▶ ACTIVITY: Every line of the entries below that carries the string "save" should be copied.

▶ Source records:

>>

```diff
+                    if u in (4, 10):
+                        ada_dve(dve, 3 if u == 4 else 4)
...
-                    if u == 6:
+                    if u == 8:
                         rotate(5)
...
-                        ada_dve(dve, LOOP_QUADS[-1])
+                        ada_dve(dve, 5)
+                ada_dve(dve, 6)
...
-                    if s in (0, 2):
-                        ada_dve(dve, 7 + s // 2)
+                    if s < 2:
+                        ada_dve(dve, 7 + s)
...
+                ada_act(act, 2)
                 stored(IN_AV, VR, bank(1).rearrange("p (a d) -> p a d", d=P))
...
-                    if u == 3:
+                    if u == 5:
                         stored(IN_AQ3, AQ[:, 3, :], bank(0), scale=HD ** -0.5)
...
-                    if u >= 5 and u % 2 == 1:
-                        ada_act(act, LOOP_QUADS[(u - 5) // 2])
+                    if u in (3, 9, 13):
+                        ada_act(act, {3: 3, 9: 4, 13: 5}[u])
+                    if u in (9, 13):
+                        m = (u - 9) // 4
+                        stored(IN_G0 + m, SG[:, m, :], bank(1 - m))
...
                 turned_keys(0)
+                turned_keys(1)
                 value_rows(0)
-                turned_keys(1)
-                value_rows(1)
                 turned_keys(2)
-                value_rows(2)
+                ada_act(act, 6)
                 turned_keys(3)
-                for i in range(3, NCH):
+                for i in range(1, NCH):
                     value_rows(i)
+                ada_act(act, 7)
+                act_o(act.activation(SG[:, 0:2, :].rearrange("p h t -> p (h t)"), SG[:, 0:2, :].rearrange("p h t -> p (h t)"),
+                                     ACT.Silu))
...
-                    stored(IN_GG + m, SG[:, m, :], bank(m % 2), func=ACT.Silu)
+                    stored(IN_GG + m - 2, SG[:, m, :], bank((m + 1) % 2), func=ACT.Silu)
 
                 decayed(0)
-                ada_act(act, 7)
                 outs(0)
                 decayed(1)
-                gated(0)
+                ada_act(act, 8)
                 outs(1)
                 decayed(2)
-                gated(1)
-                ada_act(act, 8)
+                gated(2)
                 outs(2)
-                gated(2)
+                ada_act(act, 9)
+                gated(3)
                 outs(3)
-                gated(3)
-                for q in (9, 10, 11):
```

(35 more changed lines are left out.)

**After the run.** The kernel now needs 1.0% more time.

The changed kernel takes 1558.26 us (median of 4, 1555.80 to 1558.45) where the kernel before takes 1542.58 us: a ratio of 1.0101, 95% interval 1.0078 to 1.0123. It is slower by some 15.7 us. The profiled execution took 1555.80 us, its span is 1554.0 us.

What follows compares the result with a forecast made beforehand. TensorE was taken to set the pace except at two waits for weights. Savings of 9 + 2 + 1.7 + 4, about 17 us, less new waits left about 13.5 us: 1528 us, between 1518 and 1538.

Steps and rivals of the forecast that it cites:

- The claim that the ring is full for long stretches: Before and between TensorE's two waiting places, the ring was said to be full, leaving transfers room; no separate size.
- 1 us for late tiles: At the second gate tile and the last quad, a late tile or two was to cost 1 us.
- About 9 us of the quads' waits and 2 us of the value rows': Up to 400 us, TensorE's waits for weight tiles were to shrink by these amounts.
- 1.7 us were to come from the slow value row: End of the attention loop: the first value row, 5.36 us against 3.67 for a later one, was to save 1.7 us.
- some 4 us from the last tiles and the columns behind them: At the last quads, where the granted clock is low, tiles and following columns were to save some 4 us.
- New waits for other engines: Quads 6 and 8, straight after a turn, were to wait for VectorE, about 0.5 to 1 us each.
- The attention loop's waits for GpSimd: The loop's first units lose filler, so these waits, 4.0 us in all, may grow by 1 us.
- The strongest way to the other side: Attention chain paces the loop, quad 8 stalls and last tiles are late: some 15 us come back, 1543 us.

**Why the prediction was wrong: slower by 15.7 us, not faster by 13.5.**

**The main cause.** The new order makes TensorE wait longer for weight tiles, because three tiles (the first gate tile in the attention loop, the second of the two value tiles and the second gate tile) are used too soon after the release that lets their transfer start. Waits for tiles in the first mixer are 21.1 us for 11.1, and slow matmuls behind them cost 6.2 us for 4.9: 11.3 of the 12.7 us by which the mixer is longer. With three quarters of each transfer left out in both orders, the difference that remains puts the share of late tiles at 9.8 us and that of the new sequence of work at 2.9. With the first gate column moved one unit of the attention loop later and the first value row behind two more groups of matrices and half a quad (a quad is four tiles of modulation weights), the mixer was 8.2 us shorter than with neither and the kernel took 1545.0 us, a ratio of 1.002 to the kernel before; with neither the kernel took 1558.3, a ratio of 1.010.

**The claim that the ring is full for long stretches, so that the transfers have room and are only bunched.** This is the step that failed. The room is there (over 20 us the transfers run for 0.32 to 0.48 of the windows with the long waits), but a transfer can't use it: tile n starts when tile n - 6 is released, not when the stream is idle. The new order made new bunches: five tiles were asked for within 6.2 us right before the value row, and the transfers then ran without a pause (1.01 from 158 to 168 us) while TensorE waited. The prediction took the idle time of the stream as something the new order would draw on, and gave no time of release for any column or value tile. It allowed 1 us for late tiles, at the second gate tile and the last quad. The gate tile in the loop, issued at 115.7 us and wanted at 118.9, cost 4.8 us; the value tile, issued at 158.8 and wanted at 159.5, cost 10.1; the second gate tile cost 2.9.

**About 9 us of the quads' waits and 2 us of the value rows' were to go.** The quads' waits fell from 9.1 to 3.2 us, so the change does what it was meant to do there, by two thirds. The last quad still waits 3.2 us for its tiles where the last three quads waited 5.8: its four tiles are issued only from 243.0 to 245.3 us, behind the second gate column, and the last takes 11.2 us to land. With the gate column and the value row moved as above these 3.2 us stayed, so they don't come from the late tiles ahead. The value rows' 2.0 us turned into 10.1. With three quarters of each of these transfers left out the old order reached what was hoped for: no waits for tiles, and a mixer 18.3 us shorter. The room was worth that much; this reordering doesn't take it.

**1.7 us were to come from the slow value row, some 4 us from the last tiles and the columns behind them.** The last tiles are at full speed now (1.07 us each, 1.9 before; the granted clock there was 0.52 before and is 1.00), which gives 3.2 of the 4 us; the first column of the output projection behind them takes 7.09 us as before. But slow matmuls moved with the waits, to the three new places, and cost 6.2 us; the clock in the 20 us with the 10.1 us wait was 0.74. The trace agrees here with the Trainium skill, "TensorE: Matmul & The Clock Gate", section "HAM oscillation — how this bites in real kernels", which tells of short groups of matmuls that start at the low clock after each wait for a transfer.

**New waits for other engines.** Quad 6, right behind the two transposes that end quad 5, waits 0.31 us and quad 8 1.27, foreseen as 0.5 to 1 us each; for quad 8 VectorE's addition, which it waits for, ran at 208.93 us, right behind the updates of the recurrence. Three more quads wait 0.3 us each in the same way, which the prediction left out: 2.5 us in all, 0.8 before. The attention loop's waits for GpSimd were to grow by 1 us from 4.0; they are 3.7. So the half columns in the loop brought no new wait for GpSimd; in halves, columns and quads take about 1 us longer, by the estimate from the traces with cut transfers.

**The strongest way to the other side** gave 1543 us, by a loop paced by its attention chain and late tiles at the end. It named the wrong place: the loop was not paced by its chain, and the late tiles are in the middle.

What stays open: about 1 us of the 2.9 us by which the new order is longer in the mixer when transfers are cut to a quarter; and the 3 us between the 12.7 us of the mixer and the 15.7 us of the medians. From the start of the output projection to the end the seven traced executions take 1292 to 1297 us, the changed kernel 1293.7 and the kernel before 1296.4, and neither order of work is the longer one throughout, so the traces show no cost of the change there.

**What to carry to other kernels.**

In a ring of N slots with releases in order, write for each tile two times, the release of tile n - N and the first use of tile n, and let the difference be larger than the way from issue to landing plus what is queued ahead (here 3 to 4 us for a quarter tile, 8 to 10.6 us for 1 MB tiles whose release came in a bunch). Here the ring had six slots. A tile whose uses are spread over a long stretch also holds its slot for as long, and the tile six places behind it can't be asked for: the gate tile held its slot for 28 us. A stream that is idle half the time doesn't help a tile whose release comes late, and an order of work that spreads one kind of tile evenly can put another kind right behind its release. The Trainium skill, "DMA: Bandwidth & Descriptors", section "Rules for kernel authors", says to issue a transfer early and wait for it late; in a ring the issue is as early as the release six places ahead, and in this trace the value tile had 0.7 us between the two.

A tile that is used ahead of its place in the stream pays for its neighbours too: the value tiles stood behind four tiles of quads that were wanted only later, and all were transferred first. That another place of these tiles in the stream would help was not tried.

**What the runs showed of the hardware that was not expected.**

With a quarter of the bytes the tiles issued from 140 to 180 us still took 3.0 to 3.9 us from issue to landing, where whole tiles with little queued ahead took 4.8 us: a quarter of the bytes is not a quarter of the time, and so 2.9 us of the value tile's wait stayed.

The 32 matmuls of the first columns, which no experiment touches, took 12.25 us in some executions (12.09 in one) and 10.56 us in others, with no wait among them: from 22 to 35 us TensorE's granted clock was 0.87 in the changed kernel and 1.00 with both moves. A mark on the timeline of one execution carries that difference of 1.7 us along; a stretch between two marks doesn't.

<<
>>

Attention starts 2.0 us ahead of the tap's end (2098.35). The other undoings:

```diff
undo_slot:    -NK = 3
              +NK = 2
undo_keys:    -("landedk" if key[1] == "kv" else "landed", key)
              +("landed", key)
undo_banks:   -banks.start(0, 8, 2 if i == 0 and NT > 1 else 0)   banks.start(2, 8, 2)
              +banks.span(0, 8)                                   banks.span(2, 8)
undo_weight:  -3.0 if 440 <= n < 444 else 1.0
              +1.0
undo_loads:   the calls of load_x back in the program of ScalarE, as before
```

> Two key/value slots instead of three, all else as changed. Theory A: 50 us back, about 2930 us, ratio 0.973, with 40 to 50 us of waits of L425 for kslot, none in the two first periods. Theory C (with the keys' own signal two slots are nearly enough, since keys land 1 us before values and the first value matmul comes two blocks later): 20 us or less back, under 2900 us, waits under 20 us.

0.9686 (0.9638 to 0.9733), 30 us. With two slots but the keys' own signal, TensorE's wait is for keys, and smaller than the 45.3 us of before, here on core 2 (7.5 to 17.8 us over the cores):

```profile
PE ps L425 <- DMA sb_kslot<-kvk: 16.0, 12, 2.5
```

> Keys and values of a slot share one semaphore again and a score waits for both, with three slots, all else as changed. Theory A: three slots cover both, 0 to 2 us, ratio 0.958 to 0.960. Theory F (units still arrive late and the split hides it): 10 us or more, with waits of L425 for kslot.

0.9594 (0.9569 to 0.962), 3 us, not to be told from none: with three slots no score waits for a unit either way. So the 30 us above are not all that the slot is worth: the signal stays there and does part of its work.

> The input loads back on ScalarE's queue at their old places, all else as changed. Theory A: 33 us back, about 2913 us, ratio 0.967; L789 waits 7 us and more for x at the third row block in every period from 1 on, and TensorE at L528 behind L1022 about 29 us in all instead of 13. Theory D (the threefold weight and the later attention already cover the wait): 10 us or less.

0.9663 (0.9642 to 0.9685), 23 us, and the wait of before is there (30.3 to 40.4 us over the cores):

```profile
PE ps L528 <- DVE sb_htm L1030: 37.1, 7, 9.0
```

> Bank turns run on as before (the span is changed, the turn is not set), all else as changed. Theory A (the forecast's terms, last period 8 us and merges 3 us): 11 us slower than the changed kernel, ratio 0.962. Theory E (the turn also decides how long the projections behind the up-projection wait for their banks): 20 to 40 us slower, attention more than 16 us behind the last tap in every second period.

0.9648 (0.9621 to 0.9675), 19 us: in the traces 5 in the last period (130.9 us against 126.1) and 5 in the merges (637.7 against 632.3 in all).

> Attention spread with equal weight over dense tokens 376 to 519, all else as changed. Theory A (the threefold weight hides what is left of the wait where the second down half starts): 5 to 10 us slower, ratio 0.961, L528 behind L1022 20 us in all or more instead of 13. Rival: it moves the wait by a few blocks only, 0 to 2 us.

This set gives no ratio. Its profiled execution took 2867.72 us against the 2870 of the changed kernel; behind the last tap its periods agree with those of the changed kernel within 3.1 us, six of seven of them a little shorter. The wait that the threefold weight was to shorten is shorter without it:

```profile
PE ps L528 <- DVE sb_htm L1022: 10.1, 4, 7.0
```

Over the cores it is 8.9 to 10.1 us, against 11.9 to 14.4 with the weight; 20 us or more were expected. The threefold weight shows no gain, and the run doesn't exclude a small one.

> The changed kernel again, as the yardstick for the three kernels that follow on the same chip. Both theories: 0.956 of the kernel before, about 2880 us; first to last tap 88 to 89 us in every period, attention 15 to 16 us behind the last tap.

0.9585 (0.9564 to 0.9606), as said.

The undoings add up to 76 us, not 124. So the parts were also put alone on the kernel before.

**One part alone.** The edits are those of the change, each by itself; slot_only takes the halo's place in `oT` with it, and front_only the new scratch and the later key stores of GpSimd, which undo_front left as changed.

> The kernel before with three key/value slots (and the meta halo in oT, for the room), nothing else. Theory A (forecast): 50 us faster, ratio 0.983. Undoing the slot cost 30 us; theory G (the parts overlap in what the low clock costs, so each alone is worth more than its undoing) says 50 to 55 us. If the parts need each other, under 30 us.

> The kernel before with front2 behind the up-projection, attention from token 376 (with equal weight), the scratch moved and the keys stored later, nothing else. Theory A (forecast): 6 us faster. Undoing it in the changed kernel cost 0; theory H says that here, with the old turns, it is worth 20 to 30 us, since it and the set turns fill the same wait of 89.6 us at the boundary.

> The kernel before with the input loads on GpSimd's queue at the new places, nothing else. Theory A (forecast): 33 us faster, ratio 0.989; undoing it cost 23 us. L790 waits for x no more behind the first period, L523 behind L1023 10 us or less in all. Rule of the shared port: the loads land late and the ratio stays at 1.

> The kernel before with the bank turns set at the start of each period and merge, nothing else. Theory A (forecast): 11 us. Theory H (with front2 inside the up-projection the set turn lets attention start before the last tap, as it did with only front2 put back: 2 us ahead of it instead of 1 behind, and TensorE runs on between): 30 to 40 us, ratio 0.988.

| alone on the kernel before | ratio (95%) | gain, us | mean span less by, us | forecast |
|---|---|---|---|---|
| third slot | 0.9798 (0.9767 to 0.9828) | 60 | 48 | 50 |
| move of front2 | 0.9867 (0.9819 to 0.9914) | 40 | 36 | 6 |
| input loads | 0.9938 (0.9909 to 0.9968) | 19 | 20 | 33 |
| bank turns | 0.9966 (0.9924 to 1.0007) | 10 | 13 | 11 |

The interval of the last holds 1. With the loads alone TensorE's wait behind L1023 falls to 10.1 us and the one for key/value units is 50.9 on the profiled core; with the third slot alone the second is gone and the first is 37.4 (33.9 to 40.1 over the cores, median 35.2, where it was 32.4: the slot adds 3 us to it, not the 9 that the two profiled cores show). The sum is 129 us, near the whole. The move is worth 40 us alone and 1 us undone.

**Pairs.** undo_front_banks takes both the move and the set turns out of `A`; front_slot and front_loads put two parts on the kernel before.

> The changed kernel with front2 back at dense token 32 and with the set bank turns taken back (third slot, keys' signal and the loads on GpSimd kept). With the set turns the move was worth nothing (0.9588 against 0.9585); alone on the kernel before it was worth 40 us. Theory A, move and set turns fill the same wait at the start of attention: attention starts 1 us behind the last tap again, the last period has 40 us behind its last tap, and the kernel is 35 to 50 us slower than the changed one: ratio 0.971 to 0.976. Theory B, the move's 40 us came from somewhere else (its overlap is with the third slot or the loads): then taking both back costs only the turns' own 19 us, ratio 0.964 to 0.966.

<<

▶ ANSWER TO THE EXERCISE:
- 1.7 us were to come from the slow value row: End of the attention loop: the first value row, 5.36 us against 3.67 for a later one, was to save 1.7 us.
- some 4 us from the last tiles and the columns behind them: At the last quads, where the granted clock is low, tiles and following columns were to save some 4 us.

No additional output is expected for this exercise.